▶ YOUR TASK:
The answer must be every line of the records below that contains the word "seed".

── EXERCISE DATA

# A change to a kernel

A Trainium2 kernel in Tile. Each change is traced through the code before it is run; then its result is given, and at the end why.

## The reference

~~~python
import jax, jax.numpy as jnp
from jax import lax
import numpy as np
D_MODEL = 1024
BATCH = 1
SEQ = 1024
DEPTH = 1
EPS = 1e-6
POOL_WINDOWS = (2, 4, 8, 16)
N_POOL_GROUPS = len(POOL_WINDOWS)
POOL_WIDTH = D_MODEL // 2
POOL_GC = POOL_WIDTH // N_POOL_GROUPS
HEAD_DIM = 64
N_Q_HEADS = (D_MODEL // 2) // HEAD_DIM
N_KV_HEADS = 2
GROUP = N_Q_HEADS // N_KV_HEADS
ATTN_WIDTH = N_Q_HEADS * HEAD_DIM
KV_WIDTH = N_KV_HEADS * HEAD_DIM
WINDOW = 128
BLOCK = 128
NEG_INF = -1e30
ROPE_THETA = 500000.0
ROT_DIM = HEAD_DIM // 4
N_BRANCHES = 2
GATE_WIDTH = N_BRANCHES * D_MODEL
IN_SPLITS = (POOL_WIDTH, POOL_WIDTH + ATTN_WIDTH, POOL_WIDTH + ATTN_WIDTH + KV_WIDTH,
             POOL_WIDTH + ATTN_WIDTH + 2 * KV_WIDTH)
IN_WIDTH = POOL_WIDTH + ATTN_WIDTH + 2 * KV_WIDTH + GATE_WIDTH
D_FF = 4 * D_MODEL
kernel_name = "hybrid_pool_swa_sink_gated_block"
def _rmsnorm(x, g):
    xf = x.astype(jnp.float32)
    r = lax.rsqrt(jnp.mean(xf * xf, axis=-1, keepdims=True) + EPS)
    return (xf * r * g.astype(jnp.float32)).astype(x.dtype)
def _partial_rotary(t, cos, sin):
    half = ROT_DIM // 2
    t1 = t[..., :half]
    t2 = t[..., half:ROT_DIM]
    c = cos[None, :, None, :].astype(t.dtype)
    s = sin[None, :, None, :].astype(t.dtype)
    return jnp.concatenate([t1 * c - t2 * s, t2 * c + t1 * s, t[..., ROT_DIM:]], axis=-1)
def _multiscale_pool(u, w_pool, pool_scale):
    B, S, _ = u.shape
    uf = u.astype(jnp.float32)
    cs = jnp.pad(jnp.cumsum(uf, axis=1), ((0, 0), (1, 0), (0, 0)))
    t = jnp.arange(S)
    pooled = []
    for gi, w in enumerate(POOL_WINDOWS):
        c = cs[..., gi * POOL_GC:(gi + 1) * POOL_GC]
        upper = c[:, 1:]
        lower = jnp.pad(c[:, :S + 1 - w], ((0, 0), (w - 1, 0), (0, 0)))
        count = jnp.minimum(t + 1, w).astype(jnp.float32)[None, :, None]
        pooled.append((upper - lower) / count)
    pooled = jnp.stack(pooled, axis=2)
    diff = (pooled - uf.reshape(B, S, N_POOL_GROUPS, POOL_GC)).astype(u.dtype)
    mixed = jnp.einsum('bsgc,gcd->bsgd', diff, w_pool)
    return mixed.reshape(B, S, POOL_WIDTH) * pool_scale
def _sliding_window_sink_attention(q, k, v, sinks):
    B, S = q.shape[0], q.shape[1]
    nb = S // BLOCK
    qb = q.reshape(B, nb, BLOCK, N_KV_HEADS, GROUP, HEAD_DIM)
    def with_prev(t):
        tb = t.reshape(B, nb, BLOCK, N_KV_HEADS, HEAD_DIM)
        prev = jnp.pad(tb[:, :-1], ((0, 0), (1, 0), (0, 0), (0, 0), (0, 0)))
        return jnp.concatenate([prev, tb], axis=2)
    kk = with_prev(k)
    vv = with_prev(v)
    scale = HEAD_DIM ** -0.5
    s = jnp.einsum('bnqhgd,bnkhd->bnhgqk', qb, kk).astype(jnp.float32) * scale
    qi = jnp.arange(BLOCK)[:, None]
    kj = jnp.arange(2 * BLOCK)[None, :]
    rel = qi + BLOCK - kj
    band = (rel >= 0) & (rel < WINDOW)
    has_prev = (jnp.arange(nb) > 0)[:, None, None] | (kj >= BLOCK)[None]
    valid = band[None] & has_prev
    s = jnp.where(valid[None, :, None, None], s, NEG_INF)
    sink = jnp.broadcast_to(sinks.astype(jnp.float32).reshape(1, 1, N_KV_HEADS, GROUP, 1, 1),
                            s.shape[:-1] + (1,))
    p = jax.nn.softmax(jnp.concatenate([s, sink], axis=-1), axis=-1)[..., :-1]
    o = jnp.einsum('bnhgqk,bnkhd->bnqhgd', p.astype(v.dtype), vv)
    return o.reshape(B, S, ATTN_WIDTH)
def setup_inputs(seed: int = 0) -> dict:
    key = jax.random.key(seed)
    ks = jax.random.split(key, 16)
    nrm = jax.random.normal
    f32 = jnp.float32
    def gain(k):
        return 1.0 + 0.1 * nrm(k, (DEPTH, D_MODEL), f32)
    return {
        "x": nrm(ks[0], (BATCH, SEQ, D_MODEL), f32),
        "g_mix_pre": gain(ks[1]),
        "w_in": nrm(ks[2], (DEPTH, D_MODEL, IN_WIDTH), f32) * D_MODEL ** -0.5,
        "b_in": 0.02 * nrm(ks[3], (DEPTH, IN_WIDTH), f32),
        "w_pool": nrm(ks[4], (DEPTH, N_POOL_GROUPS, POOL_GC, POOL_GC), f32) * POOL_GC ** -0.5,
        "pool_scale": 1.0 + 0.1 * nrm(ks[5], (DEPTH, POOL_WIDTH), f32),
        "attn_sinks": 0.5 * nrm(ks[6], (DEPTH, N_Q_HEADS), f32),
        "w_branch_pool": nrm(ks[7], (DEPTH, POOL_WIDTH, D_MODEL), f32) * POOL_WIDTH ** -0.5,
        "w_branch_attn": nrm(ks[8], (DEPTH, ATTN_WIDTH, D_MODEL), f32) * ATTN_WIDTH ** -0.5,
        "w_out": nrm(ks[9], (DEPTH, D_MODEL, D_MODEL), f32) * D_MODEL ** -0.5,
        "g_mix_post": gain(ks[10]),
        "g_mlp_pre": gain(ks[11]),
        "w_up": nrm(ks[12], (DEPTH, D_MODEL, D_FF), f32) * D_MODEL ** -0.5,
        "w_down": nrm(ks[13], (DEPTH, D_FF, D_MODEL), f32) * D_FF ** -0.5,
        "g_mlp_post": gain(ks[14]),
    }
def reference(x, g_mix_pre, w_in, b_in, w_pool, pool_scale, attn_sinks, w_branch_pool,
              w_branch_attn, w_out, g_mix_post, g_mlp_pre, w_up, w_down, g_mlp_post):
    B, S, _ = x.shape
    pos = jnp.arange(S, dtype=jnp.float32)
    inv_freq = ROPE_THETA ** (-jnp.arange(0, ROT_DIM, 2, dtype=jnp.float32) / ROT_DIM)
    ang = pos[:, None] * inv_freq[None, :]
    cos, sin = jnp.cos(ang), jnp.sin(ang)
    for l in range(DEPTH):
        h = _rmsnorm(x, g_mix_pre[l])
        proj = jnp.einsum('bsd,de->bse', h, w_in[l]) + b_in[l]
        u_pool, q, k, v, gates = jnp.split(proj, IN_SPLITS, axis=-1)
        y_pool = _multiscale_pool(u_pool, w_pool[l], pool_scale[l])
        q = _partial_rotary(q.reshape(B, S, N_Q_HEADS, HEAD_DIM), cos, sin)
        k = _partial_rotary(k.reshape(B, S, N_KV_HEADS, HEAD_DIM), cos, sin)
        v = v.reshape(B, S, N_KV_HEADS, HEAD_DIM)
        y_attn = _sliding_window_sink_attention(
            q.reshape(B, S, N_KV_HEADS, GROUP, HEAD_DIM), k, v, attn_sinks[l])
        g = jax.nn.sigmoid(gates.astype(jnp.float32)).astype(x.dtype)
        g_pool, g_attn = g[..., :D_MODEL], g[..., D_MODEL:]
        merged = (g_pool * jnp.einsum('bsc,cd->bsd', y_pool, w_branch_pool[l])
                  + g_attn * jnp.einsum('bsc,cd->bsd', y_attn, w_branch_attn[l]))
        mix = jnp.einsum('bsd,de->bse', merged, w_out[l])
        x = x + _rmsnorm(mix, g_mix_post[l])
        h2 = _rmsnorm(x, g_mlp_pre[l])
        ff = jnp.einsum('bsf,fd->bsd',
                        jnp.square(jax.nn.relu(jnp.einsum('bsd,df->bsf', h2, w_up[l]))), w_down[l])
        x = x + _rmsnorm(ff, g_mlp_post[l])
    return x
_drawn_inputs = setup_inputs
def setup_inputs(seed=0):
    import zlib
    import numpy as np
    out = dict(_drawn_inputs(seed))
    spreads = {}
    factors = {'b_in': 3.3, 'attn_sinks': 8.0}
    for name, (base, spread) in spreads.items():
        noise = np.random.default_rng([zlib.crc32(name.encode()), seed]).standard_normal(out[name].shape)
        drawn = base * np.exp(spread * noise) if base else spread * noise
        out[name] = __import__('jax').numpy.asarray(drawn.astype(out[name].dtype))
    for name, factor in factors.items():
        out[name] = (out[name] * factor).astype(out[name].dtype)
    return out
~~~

────

▶ SOLUTION FOR THIS PROBLEM:
def setup_inputs(seed: int = 0) -> dict:
    key = jax.random.key(seed)
def setup_inputs(seed=0):
    out = dict(_drawn_inputs(seed))
        noise = np.random.default_rng([zlib.crc32(name.encode()), seed]).standard_normal(out[name].shape)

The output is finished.